_YOUR TASK_
Going through the material underneath, give only the number of lines that contain "rows".

-- SOURCE MATERIAL follows --

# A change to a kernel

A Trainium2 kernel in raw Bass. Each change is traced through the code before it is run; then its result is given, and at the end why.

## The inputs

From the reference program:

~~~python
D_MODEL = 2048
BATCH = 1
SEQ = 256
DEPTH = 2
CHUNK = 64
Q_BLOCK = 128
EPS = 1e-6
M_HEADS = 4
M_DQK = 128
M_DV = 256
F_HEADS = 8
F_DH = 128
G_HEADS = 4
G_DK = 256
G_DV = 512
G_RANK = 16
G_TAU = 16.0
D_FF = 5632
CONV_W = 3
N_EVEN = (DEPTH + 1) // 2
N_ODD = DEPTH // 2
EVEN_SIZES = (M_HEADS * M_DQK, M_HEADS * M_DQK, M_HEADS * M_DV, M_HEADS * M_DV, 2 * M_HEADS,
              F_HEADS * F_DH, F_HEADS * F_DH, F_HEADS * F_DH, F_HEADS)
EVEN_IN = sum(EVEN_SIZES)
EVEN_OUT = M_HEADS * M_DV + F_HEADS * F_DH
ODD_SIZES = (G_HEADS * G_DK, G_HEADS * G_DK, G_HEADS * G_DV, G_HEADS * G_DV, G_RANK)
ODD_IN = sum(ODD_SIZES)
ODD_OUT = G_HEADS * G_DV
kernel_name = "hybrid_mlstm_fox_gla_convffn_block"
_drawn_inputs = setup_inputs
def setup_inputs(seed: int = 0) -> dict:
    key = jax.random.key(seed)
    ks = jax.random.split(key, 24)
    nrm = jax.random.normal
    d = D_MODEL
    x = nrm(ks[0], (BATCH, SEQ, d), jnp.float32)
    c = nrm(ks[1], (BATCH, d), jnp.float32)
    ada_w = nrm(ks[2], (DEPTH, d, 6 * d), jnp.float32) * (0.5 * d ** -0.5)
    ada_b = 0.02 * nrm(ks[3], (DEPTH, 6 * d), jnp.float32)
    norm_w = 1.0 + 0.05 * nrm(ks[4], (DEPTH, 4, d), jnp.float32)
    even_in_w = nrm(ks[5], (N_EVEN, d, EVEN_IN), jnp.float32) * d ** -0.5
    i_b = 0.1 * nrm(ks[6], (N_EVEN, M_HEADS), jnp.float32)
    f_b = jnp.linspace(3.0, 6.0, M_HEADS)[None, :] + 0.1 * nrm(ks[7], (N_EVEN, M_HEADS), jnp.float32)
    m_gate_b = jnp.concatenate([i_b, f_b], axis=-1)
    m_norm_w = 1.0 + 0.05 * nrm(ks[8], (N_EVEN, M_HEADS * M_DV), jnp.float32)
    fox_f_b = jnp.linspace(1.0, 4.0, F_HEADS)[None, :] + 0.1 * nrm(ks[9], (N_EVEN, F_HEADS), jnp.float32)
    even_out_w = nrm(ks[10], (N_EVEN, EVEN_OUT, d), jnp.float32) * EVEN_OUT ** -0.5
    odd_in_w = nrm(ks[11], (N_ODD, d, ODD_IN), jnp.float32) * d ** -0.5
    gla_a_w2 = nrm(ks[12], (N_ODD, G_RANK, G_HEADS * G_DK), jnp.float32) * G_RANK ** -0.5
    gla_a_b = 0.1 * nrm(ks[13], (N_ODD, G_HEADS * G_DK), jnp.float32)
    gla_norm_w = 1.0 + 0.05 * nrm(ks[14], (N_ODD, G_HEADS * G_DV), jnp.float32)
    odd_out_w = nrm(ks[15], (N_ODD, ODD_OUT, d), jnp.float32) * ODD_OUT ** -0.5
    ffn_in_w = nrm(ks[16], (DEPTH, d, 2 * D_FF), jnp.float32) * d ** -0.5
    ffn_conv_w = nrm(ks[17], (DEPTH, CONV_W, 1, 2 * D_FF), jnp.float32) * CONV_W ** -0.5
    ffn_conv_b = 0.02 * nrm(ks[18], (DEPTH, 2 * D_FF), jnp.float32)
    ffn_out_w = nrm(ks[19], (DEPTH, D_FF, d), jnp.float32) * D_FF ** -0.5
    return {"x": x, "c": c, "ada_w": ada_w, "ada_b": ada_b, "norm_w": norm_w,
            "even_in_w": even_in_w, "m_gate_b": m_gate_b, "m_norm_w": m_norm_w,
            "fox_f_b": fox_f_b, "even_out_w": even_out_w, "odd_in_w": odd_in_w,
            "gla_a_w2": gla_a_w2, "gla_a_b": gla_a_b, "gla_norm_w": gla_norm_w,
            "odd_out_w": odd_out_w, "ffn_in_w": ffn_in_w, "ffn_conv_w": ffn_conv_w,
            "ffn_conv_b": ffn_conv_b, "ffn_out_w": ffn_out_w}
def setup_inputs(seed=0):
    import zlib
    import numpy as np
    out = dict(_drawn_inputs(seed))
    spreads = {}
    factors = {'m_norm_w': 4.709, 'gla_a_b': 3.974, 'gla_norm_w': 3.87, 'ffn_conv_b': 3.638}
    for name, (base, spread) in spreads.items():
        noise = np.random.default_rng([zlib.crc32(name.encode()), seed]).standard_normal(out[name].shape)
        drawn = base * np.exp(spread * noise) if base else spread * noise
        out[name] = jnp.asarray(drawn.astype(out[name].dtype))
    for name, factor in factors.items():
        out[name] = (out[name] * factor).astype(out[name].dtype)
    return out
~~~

-- SOURCE MATERIAL concluded --
-- SOURCE MATERIAL follows --

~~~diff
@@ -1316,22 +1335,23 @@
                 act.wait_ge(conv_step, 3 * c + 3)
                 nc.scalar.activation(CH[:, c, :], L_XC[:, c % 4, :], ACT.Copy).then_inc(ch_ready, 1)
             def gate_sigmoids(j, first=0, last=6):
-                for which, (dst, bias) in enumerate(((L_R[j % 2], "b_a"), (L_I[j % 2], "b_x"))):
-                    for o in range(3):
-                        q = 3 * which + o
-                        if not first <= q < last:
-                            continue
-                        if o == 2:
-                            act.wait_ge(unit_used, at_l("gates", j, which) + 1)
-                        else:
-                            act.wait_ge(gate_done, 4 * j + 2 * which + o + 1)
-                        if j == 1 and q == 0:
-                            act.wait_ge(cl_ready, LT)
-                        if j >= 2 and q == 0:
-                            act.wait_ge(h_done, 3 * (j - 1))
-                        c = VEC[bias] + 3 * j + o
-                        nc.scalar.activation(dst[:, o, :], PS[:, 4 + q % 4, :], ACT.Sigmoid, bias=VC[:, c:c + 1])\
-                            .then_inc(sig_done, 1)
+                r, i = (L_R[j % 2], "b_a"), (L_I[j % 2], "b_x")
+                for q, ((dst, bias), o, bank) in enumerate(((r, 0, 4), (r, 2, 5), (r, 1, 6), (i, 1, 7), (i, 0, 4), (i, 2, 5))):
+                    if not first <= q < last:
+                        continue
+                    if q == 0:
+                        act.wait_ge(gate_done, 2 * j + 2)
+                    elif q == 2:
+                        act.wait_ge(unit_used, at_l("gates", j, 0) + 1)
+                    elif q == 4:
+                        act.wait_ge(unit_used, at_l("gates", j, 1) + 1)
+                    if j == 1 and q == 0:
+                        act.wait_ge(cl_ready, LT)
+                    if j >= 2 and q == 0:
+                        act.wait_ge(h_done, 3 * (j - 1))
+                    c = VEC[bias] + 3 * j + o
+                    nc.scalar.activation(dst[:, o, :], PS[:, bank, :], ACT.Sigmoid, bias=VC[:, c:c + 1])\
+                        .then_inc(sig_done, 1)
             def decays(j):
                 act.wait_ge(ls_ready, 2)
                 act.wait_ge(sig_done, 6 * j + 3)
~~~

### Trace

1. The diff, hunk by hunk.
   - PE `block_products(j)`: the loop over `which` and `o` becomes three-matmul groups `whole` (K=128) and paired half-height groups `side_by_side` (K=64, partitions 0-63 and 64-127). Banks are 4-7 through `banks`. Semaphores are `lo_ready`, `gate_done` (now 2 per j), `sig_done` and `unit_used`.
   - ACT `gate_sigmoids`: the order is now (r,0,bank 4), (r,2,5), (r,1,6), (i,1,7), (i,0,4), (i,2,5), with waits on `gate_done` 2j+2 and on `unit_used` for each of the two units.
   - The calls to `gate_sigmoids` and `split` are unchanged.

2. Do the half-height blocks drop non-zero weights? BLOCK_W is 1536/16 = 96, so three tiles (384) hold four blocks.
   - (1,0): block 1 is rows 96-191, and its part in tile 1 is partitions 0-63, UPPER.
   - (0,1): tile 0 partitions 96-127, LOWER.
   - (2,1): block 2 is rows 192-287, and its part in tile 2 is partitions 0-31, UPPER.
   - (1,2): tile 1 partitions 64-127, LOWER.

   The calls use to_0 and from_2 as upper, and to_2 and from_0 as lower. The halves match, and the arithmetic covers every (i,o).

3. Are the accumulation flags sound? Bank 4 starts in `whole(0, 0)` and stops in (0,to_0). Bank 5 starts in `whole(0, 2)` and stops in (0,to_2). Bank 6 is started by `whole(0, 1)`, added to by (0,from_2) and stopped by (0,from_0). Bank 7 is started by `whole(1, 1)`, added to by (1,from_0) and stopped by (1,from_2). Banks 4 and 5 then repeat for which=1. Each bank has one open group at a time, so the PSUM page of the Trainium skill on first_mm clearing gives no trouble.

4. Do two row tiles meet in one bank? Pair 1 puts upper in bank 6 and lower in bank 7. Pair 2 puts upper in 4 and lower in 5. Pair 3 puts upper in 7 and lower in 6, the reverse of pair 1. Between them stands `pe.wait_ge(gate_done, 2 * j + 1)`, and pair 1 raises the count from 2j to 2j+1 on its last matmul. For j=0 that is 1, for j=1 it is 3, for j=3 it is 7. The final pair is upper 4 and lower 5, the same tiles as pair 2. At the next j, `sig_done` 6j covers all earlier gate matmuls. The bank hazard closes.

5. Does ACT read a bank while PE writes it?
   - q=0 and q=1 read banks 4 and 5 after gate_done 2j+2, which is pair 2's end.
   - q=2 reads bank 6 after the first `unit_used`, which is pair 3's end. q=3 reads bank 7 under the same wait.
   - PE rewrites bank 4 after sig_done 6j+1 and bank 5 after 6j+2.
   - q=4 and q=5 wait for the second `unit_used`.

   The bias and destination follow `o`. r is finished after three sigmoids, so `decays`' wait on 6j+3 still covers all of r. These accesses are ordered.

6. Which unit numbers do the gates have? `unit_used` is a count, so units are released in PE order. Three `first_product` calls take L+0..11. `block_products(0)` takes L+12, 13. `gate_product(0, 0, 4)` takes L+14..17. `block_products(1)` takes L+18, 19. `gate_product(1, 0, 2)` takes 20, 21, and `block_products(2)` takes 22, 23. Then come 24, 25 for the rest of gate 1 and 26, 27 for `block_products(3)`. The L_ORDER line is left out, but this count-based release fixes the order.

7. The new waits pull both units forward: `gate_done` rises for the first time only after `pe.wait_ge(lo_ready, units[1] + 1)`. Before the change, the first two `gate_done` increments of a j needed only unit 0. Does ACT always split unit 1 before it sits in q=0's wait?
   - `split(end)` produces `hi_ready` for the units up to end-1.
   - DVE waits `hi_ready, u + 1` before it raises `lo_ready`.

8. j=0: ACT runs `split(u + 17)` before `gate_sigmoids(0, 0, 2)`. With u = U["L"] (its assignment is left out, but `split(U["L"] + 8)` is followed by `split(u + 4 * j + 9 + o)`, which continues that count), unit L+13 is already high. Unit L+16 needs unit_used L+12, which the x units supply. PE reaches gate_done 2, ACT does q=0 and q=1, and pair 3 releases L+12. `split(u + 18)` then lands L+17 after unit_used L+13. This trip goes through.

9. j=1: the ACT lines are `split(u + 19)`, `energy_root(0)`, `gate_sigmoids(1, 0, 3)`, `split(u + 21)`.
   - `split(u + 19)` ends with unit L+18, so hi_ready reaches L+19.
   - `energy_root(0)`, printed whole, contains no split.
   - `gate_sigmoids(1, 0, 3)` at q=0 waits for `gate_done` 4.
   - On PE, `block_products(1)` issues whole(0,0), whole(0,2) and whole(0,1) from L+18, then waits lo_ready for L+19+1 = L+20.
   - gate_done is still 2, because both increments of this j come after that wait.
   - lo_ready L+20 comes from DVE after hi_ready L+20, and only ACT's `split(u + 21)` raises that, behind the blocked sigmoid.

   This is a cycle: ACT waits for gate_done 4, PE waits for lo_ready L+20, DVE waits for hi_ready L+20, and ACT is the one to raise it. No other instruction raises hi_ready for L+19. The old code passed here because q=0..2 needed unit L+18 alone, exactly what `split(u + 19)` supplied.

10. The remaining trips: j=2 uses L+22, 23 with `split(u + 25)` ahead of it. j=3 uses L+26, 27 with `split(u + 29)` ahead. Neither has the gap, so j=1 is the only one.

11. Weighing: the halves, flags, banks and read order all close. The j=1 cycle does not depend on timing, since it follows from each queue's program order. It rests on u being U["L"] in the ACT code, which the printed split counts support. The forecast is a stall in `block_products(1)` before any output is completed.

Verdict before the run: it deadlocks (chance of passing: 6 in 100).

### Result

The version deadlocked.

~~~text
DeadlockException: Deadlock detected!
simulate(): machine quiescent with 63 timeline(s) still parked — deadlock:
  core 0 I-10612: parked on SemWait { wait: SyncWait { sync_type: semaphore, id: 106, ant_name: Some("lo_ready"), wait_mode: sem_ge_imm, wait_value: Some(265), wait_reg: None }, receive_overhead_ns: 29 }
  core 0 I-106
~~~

-- SOURCE MATERIAL concluded --

_ANSWER TO THIS EXERCISE_
2